» Requirement:
All lines in the records below with the word "scale" must be returned.

═════ Data extract

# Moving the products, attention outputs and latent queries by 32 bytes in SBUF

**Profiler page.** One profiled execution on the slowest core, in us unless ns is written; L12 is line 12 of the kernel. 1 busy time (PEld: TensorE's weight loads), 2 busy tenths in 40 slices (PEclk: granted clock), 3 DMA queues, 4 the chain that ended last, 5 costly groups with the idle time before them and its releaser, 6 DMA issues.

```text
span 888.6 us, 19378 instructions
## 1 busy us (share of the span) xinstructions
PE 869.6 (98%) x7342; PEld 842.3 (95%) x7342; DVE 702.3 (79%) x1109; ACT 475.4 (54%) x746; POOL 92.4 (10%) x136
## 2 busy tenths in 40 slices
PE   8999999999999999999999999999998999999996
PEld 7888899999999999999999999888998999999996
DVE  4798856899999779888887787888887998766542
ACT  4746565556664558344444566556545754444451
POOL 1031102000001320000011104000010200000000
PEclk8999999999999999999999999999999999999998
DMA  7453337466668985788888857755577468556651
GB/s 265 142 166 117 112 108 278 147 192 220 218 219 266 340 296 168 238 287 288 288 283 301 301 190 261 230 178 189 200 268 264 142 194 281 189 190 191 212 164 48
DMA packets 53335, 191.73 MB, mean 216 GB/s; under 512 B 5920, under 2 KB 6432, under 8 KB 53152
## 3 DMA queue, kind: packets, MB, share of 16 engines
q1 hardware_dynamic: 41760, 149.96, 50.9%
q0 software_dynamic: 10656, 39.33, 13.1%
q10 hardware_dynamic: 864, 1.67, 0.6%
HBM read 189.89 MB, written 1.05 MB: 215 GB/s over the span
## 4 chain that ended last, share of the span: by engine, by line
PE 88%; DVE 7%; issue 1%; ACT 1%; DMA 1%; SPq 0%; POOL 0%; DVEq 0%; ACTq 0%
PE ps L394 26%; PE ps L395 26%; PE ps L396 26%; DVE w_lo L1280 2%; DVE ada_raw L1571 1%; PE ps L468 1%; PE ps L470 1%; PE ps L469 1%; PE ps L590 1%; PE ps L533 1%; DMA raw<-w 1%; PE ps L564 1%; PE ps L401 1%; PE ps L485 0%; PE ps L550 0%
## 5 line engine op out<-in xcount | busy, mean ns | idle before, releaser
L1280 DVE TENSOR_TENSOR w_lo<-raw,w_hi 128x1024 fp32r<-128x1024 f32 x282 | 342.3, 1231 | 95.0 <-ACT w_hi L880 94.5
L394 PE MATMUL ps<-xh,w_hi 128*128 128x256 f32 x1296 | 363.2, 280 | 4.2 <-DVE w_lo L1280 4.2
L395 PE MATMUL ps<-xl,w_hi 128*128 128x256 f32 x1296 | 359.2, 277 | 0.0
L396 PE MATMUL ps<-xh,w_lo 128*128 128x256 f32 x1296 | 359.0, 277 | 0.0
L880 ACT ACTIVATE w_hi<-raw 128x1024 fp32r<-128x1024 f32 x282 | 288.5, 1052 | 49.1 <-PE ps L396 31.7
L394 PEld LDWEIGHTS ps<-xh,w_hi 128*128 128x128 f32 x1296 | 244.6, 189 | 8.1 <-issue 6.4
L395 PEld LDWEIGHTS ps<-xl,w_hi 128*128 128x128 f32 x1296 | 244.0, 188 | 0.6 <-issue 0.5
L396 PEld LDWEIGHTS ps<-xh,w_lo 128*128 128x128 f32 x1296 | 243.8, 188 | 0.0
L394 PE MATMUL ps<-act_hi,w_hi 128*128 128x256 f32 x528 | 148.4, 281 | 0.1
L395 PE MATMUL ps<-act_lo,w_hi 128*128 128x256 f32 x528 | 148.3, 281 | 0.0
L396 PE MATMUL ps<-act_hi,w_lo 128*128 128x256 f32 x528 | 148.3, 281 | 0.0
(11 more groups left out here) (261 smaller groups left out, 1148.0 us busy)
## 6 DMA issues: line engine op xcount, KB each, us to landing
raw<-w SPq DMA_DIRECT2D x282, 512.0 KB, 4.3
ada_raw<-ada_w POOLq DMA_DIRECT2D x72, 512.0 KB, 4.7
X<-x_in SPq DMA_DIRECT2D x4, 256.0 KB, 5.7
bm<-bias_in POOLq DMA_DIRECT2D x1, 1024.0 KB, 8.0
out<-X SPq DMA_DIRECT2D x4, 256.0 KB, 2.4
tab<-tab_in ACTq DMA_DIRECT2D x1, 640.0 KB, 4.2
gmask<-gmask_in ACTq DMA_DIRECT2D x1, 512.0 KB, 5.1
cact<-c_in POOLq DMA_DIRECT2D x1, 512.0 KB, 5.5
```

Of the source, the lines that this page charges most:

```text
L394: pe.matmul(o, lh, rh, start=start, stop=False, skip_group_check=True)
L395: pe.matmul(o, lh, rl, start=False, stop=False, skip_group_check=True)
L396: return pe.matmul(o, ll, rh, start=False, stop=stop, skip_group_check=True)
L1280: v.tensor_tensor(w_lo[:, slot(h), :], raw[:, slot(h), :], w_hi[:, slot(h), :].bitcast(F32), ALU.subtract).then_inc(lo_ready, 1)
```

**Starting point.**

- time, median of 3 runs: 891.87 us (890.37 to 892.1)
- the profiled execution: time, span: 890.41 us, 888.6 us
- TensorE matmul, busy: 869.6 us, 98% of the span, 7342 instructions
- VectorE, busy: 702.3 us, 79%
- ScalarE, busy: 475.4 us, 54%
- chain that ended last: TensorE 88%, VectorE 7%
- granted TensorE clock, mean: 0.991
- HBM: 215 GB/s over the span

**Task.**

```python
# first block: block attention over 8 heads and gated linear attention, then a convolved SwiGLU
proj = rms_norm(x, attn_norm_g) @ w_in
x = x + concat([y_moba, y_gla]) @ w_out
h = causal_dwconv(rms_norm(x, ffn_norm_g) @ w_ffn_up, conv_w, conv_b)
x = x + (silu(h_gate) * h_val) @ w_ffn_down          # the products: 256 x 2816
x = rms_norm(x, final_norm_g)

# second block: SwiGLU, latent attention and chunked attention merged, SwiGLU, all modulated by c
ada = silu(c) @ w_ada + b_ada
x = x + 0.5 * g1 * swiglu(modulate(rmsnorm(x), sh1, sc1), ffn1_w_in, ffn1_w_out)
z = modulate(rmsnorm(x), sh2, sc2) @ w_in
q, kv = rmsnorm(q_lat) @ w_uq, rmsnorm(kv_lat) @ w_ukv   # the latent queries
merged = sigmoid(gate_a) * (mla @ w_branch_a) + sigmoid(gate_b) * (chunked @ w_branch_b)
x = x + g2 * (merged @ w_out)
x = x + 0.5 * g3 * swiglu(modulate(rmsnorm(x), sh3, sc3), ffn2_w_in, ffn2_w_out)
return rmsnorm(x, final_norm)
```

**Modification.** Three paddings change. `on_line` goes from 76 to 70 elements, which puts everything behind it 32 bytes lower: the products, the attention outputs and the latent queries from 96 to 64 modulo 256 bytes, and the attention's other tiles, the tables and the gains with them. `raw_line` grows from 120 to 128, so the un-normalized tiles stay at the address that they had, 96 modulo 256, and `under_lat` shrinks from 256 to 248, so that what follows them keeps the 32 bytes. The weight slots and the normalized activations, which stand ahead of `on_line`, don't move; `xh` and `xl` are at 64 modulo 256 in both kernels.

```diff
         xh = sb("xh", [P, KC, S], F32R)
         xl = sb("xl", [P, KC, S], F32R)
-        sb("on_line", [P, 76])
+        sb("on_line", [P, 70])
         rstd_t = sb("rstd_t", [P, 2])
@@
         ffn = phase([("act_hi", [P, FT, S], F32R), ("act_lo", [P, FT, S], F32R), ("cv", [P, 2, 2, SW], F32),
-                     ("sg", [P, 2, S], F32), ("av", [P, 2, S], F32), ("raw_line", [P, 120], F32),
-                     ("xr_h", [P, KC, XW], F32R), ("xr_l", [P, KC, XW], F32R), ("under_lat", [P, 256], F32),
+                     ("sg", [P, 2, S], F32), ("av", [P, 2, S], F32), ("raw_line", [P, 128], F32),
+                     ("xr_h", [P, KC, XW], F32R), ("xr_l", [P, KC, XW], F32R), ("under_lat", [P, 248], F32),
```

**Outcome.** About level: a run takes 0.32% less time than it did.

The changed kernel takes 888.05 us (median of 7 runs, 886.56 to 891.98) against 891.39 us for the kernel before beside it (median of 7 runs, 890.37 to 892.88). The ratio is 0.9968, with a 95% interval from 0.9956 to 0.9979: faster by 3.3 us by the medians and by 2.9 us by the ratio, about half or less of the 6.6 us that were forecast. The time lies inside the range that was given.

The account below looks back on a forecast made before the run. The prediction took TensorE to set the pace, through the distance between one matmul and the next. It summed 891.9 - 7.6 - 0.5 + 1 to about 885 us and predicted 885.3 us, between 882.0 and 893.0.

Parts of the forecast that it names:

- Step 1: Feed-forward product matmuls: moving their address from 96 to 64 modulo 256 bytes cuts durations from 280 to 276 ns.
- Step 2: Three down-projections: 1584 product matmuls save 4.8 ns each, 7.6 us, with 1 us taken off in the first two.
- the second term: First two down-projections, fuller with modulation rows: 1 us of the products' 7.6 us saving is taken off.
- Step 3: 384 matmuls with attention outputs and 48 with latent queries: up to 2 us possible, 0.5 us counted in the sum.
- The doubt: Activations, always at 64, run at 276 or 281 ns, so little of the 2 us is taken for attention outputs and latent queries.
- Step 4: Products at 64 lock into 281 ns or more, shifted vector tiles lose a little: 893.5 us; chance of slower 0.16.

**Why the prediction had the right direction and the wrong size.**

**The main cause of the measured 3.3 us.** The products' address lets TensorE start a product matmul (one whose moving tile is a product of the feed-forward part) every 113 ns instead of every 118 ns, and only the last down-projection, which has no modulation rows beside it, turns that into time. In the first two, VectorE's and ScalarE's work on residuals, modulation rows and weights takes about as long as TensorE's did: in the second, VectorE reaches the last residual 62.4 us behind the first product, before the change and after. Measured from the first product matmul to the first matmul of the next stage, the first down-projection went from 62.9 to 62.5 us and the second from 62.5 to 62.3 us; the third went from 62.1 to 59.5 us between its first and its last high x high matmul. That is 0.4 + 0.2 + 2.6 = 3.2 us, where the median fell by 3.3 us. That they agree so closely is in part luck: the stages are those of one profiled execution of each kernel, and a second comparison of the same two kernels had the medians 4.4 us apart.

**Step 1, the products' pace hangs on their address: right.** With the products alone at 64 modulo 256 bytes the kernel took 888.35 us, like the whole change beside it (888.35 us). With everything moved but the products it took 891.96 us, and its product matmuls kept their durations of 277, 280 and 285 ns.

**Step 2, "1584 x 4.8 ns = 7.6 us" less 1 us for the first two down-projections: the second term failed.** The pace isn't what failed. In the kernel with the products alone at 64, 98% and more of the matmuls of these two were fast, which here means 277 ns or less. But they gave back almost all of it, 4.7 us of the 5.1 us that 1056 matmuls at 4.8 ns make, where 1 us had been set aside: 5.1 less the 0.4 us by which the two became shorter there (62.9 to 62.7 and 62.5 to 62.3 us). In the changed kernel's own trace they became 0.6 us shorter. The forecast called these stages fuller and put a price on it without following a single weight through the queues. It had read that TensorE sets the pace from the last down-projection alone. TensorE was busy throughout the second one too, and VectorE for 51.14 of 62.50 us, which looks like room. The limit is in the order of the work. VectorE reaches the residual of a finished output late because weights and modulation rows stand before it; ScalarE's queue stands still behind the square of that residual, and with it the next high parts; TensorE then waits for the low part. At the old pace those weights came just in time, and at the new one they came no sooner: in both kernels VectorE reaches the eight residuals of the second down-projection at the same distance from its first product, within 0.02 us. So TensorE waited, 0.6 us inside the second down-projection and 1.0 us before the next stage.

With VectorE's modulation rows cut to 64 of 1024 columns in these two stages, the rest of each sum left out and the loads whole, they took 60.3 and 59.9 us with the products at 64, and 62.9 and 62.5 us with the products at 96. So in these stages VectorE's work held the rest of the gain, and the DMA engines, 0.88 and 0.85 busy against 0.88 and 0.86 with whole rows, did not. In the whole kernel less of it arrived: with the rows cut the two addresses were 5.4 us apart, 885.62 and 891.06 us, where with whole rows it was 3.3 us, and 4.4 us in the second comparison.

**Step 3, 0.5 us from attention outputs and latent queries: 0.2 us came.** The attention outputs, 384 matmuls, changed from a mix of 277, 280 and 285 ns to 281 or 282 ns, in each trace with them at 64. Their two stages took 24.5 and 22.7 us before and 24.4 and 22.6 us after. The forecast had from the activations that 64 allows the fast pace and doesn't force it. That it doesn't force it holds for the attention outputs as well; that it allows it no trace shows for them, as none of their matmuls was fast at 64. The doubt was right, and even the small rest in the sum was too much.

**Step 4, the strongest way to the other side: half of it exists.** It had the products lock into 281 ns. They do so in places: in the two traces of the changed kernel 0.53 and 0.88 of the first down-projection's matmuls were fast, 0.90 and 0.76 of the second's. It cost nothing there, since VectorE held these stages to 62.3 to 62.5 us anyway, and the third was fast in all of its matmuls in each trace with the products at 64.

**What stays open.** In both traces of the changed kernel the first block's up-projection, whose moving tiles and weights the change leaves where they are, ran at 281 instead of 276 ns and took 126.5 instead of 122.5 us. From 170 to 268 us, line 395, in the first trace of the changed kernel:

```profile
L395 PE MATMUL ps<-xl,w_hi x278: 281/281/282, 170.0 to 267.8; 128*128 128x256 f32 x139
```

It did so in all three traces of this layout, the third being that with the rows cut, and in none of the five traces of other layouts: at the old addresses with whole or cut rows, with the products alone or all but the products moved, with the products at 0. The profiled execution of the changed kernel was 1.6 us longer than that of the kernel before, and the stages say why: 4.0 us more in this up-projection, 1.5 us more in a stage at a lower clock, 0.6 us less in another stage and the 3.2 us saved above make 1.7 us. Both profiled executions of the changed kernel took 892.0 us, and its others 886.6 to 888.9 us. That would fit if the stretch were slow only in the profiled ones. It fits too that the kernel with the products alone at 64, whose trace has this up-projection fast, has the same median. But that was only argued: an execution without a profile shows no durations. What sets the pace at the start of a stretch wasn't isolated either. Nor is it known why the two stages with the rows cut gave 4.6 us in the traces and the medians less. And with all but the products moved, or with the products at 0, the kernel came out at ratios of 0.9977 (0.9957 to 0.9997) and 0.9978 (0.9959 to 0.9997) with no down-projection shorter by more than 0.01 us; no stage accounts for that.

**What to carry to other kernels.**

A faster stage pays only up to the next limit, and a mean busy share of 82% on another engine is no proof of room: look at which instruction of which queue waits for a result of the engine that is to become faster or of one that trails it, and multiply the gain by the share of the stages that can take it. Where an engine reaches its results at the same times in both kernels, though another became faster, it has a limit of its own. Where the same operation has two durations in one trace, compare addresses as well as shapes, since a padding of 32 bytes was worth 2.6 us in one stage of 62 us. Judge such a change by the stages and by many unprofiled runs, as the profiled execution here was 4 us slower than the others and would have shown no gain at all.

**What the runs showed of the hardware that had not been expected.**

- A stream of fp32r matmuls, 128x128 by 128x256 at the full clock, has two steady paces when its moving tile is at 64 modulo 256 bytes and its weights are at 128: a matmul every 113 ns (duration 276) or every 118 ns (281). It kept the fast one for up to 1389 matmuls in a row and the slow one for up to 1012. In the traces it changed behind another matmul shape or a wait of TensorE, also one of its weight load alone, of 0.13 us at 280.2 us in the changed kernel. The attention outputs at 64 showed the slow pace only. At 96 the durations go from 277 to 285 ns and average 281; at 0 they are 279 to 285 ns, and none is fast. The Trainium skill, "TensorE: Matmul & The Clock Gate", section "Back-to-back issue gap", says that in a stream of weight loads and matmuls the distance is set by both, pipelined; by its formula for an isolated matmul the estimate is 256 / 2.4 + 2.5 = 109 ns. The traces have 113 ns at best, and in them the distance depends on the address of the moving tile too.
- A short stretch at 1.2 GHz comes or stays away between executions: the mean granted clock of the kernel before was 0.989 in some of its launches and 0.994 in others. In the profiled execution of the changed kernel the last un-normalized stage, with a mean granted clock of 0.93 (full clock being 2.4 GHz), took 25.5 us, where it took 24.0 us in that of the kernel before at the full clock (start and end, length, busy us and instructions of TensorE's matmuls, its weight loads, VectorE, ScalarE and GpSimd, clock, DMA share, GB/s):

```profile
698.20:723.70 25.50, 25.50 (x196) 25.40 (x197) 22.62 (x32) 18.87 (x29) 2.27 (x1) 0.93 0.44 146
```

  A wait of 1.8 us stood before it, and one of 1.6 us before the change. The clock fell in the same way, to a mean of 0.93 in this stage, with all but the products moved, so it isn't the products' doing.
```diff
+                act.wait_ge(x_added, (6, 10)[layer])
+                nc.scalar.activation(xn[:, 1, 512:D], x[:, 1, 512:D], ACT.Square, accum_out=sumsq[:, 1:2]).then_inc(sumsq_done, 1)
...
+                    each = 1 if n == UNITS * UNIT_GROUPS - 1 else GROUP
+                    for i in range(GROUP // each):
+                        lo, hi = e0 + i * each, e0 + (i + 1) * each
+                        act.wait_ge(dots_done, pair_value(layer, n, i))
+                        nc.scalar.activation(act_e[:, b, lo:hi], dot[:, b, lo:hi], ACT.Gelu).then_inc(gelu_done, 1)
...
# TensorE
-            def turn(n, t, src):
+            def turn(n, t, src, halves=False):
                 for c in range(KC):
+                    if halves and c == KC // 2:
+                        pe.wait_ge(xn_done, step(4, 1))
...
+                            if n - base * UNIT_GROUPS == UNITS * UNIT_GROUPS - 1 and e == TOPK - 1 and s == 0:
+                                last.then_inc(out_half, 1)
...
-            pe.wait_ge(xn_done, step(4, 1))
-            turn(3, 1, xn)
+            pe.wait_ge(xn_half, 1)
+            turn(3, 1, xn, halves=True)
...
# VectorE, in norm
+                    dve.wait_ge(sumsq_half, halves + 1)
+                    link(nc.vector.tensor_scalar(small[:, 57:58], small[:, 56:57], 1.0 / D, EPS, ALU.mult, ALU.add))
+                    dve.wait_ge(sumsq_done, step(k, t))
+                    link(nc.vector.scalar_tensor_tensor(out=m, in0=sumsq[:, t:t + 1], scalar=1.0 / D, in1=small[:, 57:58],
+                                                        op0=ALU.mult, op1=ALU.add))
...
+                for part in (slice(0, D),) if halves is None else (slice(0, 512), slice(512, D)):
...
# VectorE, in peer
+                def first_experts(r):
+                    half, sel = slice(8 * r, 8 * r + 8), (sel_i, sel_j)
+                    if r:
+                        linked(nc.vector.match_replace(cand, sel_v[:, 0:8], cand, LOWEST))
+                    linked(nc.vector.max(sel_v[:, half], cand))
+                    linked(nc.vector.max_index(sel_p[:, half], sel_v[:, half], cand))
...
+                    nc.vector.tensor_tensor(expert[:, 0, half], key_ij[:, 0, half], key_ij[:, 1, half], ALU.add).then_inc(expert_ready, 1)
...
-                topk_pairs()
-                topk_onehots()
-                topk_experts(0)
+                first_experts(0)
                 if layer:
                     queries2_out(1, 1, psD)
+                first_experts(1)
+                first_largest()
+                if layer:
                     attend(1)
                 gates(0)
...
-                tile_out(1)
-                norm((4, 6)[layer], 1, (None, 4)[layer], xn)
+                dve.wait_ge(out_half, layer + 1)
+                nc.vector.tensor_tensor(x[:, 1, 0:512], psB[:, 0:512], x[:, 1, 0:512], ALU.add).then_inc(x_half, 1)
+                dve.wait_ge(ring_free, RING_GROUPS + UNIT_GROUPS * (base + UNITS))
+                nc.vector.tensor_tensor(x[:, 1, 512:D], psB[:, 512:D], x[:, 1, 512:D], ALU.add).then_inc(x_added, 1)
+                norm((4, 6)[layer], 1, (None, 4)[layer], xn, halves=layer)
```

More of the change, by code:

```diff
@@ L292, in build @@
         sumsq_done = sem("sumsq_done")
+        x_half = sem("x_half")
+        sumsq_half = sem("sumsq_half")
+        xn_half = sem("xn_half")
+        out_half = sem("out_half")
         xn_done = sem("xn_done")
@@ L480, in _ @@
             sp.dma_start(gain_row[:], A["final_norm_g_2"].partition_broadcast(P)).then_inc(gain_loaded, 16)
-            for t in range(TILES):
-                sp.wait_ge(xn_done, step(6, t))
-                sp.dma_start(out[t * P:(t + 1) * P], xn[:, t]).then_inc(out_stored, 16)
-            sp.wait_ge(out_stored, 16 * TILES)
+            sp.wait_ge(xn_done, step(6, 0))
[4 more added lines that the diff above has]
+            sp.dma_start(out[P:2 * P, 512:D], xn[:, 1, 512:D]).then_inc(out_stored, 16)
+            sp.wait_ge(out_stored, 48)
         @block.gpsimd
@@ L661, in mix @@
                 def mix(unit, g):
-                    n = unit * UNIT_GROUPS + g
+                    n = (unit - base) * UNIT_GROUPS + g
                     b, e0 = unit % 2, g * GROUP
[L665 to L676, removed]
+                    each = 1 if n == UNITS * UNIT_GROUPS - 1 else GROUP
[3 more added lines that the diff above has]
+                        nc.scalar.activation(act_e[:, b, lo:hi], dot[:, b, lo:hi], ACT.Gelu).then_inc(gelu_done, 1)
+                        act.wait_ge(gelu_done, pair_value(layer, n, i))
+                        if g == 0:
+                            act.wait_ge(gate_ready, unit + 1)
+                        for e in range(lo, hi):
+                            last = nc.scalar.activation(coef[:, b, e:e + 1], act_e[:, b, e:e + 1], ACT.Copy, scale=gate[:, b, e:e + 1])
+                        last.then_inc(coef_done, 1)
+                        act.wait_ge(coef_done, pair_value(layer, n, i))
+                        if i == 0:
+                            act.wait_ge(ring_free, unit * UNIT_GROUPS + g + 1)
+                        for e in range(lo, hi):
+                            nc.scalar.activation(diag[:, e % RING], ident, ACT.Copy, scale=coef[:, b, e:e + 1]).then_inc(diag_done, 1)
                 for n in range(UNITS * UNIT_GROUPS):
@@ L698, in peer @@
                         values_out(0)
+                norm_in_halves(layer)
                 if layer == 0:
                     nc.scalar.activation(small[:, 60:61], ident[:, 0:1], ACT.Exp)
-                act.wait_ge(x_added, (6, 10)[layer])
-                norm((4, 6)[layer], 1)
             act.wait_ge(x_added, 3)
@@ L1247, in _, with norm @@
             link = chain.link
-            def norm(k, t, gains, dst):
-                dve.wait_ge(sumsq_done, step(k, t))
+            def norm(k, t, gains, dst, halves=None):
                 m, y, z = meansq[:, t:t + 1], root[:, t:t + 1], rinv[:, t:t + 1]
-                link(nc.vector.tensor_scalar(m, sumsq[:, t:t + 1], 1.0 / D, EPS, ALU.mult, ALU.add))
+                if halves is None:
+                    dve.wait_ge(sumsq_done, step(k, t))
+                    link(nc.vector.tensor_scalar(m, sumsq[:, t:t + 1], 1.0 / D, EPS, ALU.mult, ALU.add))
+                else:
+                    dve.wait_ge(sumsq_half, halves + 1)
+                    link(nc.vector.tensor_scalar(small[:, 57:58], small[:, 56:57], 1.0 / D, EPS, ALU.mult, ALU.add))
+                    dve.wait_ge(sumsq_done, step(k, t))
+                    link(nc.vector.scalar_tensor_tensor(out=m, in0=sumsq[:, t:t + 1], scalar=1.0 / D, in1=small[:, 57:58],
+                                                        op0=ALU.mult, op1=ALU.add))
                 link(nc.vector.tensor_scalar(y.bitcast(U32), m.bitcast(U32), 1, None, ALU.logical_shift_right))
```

══════════

» Problem solution:
+                            last = nc.scalar.activation(coef[:, b, e:e + 1], act_e[:, b, e:e + 1], ACT.Copy, scale=gate[:, b, e:e + 1])
+                            nc.scalar.activation(diag[:, e % RING], ident, ACT.Copy, scale=coef[:, b, e:e + 1]).then_inc(diag_done, 1)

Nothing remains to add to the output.